Try it: Where a line of the entries holds the string "else", copy that line.

(Records shown)

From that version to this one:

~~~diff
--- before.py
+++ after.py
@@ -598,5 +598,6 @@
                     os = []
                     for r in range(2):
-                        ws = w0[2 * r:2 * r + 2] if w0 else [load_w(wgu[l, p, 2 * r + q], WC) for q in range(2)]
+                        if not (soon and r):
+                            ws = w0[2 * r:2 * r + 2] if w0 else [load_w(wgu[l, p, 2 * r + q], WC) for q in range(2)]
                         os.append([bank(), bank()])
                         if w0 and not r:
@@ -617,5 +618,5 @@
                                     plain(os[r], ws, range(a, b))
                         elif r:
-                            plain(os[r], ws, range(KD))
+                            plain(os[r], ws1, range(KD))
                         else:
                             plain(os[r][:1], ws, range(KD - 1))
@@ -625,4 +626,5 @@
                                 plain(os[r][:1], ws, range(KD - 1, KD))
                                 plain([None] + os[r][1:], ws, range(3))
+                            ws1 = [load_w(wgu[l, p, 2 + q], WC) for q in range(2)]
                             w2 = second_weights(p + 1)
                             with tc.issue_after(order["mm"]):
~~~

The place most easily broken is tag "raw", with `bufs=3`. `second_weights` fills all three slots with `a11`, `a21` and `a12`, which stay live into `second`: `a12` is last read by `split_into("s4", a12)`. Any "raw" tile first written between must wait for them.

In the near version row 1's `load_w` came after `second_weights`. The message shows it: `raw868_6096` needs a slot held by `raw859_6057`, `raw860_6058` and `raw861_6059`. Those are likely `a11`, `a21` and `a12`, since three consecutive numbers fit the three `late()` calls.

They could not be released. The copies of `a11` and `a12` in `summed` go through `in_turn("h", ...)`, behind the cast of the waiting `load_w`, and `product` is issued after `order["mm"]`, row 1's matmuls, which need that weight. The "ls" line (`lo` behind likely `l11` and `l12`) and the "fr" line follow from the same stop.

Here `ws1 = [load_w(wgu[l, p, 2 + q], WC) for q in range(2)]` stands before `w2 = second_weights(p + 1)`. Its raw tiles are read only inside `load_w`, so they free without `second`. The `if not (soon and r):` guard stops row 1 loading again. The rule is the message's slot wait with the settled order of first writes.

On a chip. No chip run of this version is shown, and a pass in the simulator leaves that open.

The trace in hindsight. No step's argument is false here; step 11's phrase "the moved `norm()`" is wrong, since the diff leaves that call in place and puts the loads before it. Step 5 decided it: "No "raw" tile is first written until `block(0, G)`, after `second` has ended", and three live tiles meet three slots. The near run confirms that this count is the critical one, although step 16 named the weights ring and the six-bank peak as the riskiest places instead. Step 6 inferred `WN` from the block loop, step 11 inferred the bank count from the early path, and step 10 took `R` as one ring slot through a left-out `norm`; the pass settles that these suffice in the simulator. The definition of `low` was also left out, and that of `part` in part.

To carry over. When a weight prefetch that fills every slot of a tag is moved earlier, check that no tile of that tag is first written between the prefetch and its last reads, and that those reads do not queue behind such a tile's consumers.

(End Records shown)

Your solution:
-                        ws = w0[2 * r:2 * r + 2] if w0 else [load_w(wgu[l, p, 2 * r + q], WC) for q in range(2)]
+                            ws = w0[2 * r:2 * r + 2] if w0 else [load_w(wgu[l, p, 2 * r + q], WC) for q in range(2)]
                         else:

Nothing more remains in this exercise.